— Exercise instructions —
In the listing below, the answer starts at the line that has "- The step that failed: From" and stops after the line that has "## Looking back"; please repeat that part exactly and nothing more.

*** Records shown ***

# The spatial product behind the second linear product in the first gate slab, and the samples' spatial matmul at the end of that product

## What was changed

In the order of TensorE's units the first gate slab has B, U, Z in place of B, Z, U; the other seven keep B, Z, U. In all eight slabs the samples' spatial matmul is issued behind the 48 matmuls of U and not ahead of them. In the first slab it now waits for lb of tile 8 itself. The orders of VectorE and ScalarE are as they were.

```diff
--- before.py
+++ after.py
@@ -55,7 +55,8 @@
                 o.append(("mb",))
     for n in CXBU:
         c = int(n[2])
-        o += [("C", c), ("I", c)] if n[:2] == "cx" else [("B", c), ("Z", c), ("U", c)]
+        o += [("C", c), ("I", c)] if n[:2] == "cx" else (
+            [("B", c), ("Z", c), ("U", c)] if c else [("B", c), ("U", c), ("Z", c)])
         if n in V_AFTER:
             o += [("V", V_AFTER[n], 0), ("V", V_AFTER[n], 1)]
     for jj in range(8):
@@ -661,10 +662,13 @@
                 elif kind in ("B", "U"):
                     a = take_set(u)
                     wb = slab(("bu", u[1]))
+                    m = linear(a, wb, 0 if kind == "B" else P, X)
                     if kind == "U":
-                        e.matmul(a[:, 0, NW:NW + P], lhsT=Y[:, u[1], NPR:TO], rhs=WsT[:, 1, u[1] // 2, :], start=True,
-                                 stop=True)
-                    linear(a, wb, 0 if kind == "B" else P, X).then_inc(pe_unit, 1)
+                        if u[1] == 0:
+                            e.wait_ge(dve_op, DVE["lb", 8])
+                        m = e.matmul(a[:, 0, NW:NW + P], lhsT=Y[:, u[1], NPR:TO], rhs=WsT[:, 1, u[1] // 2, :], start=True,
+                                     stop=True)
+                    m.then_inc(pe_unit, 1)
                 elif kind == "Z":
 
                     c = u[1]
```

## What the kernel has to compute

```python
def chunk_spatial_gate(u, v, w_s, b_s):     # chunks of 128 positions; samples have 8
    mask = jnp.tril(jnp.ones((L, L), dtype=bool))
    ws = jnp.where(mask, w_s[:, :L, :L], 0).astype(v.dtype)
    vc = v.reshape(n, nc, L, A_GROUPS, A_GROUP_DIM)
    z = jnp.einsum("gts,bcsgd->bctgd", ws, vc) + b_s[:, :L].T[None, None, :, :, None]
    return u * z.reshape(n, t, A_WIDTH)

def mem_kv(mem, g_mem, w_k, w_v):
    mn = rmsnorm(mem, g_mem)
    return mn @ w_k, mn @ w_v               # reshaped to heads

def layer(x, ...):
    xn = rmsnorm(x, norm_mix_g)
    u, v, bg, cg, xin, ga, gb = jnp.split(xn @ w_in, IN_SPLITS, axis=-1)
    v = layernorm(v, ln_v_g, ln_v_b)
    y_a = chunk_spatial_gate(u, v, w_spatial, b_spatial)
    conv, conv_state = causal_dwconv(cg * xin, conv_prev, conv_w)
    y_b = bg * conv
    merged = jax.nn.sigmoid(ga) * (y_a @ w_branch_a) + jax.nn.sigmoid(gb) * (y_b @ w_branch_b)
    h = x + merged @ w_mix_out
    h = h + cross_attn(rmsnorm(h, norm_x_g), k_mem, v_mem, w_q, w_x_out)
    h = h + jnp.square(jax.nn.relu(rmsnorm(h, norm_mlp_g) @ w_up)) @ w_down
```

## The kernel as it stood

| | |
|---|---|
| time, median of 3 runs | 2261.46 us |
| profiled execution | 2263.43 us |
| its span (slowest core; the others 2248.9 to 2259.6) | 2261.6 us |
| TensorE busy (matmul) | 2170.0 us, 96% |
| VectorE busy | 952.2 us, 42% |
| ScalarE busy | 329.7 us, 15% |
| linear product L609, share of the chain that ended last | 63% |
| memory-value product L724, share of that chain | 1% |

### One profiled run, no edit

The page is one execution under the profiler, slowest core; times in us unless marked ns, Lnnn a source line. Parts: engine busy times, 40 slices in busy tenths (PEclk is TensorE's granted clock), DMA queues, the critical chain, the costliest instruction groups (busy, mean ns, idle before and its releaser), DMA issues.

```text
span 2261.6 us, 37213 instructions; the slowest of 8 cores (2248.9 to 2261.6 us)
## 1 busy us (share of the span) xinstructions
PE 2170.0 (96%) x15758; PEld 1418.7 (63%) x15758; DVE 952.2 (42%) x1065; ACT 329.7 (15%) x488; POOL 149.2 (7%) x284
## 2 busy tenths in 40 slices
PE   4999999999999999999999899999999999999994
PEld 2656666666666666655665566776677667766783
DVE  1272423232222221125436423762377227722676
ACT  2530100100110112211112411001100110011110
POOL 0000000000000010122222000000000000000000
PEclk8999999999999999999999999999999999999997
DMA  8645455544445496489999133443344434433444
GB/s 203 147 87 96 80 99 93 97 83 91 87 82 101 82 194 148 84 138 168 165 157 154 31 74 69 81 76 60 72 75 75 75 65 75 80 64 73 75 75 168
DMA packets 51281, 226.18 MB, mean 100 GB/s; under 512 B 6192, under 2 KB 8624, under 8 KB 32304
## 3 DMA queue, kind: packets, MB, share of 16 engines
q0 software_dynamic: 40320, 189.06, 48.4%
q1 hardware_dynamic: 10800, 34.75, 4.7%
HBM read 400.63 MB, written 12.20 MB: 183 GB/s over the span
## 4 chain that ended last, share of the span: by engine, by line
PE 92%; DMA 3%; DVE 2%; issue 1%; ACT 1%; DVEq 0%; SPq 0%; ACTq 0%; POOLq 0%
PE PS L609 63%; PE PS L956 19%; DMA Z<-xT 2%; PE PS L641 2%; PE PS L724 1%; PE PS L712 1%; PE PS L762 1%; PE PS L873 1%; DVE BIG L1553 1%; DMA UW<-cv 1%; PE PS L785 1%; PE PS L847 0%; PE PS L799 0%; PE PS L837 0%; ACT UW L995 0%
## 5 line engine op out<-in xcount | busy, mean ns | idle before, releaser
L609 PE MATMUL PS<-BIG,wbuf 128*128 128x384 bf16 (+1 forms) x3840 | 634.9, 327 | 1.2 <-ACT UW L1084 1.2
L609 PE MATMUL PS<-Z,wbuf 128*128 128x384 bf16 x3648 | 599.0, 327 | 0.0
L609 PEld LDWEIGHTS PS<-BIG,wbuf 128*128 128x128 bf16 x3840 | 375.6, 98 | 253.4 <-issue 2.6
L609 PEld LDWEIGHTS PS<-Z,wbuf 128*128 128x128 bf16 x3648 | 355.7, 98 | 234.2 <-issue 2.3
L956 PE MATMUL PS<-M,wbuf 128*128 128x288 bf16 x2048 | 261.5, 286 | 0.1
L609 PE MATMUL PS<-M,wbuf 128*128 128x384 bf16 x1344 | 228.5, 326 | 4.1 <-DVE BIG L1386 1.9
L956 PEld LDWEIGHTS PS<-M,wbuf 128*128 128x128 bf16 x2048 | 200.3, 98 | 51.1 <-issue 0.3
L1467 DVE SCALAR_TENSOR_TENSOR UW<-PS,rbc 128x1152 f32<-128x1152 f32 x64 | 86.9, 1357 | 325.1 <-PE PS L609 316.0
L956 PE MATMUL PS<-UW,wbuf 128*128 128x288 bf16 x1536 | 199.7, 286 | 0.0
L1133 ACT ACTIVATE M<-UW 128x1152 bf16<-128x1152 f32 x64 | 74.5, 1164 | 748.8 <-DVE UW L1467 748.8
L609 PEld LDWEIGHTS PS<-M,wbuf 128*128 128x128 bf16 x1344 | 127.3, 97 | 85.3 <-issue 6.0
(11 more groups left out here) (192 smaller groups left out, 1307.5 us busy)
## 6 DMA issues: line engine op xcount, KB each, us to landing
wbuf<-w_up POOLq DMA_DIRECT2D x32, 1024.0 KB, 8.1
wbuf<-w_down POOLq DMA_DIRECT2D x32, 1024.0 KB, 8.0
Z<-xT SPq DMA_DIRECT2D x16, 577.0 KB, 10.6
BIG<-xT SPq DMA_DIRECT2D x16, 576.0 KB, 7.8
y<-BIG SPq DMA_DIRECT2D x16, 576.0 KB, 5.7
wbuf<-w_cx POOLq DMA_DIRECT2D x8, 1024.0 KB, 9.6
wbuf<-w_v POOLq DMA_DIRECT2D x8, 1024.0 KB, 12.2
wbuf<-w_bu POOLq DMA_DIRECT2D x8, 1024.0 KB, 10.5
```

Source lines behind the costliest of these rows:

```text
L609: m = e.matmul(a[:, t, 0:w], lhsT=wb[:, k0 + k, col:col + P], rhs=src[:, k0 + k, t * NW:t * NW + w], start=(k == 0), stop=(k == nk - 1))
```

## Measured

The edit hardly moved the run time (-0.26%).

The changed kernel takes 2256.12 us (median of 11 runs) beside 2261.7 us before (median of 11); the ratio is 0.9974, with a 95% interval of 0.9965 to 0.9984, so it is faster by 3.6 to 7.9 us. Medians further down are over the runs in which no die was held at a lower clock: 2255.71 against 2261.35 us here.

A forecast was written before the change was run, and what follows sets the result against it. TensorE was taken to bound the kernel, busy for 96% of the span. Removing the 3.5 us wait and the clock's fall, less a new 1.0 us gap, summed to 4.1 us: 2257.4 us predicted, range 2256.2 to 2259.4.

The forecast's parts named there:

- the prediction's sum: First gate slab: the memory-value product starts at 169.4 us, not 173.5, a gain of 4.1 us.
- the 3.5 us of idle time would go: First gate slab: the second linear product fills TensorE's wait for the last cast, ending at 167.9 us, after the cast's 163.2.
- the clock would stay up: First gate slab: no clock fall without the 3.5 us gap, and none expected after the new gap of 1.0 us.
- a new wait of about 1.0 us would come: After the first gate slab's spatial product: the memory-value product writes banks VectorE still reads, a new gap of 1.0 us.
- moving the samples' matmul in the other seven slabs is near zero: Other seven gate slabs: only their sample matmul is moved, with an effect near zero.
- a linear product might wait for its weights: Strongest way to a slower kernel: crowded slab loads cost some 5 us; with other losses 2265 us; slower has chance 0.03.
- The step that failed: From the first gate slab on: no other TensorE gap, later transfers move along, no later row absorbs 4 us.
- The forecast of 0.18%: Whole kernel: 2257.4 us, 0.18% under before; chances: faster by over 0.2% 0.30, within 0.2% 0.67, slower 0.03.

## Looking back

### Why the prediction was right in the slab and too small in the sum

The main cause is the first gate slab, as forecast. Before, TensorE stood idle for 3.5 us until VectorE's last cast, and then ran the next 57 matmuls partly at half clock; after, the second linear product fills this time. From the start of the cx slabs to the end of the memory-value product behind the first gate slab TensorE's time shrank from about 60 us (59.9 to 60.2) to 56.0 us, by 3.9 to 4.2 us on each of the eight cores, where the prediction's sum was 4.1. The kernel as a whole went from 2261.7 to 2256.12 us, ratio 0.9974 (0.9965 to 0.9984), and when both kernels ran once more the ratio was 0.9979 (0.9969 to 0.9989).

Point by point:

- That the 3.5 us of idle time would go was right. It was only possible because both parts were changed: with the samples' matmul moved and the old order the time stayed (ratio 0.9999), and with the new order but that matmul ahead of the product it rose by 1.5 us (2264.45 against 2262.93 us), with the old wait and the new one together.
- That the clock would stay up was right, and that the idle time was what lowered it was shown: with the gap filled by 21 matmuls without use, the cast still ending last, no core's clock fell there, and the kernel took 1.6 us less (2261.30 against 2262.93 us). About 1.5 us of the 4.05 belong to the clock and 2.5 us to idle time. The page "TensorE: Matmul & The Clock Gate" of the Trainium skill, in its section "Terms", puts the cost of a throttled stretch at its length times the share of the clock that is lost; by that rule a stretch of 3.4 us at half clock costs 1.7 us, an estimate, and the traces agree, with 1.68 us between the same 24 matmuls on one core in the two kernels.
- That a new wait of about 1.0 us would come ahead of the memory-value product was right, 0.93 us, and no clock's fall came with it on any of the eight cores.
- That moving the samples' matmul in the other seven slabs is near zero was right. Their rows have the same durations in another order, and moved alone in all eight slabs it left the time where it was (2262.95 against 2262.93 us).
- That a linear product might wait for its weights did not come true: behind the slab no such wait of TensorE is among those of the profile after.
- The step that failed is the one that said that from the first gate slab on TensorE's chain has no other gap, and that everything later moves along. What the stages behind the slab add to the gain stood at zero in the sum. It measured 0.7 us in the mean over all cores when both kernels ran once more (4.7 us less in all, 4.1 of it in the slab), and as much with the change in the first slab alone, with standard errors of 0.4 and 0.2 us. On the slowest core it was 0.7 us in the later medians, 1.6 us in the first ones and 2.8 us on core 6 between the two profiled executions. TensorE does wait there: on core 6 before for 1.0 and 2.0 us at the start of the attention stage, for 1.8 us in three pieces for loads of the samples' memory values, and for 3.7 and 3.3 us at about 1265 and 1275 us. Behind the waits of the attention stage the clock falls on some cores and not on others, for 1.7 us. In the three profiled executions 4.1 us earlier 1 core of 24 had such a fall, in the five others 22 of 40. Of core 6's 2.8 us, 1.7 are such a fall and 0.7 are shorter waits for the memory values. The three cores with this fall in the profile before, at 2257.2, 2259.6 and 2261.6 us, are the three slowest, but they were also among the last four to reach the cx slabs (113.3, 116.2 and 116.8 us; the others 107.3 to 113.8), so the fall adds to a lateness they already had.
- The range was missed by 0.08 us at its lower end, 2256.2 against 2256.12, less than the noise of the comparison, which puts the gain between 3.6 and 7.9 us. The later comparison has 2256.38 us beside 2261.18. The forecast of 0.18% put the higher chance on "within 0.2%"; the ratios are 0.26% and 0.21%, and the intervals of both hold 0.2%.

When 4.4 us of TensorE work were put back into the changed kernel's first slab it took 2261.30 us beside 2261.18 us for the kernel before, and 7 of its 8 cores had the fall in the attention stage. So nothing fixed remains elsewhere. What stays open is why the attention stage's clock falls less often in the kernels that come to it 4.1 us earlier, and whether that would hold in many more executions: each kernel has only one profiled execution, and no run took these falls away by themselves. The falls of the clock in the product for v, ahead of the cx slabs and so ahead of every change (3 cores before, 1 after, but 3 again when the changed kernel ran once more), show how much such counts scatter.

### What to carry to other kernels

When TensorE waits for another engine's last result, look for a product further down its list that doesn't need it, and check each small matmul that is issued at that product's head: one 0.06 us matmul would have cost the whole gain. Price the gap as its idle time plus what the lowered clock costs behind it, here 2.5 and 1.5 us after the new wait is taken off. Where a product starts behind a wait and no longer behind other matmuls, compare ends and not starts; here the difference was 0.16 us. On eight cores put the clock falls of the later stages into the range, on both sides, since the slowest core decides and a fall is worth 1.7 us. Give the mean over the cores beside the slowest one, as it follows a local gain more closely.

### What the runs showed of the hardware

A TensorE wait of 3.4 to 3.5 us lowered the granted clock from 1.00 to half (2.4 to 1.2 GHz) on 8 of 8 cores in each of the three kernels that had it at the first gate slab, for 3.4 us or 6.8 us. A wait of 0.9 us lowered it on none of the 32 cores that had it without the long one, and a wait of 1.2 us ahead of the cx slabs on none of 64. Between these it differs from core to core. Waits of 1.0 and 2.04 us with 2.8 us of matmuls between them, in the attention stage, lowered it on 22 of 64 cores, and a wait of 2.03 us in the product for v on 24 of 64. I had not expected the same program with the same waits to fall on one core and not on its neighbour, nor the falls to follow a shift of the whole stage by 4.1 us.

*** End of Records shown ***

— Task output —
- The step that failed: From the first gate slab on: no other TensorE gap, later transfers move along, no later row absorbs 4 us.
- The forecast of 0.18%: Whole kernel: 2257.4 us, 0.18% under before; chances: faster by over 0.2% 0.30, within 0.2% 0.67, slower 0.03.

## Looking back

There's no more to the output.